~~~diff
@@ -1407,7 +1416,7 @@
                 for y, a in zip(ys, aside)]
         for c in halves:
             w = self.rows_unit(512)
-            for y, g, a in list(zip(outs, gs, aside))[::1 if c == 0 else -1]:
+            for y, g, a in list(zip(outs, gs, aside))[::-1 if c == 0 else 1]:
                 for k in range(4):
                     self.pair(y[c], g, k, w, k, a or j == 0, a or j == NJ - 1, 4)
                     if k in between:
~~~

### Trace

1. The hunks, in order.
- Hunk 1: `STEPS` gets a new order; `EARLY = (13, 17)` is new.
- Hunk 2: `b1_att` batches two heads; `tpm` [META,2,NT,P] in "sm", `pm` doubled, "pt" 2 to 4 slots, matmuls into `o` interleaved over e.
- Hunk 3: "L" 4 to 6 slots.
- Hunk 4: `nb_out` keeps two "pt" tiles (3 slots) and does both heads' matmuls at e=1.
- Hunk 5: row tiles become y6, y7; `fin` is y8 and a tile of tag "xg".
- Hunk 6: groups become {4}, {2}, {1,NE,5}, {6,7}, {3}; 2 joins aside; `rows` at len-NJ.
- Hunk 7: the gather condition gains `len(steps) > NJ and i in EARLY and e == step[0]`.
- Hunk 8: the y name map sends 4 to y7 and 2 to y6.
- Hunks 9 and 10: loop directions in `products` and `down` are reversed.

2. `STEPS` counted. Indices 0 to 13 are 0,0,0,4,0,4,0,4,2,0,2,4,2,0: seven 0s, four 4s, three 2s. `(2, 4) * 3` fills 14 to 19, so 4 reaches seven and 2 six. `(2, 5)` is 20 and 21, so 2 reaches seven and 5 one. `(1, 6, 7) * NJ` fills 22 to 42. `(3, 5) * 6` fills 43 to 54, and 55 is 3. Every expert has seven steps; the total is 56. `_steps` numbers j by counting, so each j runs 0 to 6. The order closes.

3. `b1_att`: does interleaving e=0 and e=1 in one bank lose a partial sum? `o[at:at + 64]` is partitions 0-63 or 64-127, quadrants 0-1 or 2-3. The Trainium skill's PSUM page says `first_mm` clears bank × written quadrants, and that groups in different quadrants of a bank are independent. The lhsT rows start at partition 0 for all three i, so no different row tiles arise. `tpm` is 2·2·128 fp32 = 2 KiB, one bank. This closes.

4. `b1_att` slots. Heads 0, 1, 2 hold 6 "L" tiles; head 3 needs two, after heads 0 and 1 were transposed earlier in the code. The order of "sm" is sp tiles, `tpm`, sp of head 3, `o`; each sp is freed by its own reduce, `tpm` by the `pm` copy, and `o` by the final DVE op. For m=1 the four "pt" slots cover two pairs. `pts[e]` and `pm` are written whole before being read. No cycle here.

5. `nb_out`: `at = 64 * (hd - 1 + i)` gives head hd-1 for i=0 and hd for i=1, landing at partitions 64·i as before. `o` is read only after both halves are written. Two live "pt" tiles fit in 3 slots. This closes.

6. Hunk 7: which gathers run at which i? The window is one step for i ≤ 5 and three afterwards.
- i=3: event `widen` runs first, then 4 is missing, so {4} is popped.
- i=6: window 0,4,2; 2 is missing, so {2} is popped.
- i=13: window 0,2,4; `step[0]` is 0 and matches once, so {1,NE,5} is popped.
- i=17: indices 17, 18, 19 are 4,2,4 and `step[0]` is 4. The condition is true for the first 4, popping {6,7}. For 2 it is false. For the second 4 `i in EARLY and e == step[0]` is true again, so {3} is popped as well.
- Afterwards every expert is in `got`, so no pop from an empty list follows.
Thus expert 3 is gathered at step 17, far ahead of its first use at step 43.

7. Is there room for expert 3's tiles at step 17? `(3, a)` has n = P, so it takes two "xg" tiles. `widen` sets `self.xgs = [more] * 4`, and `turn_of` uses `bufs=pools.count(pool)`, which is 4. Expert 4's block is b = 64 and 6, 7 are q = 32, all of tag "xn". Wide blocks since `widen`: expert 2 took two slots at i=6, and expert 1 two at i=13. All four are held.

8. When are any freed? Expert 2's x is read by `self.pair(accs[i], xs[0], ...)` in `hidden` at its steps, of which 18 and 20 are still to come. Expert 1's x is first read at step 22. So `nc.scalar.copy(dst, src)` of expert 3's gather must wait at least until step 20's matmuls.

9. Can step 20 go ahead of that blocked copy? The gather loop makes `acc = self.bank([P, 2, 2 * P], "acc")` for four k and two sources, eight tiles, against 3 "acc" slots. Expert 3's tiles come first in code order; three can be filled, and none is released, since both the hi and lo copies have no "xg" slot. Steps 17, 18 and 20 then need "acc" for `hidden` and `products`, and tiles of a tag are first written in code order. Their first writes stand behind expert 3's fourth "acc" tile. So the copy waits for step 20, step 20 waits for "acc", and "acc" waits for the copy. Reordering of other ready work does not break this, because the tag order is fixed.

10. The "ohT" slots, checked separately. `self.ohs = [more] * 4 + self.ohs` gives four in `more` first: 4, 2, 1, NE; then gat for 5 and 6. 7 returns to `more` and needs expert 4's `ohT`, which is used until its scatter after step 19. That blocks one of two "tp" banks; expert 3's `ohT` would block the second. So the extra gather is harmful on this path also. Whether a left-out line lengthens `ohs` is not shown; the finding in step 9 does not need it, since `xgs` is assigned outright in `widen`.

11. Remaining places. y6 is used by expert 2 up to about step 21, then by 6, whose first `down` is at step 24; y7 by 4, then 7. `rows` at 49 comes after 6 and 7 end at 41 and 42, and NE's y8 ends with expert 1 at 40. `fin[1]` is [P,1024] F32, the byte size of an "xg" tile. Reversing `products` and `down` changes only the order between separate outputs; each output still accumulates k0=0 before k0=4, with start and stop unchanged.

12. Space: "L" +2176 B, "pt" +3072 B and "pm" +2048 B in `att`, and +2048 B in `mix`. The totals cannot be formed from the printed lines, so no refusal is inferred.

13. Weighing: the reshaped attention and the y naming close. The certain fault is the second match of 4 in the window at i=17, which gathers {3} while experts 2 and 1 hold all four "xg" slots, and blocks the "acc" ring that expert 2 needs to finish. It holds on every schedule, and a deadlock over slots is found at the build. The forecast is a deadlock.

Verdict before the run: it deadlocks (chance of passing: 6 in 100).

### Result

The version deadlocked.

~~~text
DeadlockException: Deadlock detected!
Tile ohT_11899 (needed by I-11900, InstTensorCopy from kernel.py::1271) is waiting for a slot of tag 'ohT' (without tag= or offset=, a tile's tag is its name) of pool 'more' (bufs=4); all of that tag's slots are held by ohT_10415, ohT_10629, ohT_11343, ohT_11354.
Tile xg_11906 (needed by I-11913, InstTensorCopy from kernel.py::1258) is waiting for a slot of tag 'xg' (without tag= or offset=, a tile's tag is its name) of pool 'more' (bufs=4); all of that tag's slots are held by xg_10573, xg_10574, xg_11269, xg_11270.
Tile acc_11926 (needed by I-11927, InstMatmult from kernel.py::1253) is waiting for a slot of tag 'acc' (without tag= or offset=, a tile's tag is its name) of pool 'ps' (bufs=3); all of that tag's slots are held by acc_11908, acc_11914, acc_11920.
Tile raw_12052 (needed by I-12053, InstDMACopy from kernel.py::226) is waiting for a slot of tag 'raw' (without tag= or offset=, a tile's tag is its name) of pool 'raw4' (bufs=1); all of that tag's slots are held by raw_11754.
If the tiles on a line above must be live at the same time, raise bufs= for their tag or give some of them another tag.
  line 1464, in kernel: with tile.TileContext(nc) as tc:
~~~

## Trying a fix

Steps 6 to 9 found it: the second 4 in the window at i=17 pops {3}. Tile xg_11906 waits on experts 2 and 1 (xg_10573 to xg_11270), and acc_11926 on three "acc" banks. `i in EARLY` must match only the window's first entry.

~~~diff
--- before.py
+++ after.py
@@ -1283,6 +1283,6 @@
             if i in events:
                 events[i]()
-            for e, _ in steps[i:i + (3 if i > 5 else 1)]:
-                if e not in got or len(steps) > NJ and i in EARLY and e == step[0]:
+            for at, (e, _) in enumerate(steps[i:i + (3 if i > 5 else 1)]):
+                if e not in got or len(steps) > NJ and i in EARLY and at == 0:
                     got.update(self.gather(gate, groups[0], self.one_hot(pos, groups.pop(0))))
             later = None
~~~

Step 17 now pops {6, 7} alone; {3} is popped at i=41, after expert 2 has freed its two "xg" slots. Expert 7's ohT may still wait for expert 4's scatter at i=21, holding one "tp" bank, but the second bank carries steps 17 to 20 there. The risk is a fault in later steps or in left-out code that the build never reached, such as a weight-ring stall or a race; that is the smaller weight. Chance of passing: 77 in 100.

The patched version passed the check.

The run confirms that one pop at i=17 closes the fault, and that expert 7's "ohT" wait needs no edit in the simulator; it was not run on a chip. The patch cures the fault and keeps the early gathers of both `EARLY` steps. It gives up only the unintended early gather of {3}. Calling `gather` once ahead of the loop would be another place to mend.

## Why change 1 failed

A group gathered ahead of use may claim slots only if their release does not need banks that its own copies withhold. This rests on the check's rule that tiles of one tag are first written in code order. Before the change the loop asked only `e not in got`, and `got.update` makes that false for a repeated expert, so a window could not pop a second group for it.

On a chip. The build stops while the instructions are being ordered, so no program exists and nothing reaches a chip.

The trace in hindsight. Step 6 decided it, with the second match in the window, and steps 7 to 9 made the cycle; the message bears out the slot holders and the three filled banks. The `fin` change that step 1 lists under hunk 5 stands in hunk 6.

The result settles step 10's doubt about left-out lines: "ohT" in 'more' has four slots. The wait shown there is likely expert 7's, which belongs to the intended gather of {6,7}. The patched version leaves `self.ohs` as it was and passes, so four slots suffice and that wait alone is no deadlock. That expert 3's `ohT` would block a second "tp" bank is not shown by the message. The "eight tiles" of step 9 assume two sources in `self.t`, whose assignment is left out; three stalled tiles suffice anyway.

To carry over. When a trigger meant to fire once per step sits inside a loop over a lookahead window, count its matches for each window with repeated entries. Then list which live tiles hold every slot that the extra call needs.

* * * *

Show every line of the data that includes the string "hidden".

8. When are any freed? Expert 2's x is read by `self.pair(accs[i], xs[0], ...)` in `hidden` at its steps, of which 18 and 20 are still to come. Expert 1's x is first read at step 22. So `nc.scalar.copy(dst, src)` of expert 3's gather must wait at least until step 20's matmuls.
9. Can step 20 go ahead of that blocked copy? The gather loop makes `acc = self.bank([P, 2, 2 * P], "acc")` for four k and two sources, eight tiles, against 3 "acc" slots. Expert 3's tiles come first in code order; three can be filled, and none is released, since both the hi and lo copies have no "xg" slot. Steps 17, 18 and 20 then need "acc" for `hidden` and `products`, and tiles of a tag are first written in code order. Their first writes stand behind expert 3's fourth "acc" tile. So the copy waits for step 20, step 20 waits for "acc", and "acc" waits for the copy. Reordering of other ready work does not break this, because the tag order is fixed.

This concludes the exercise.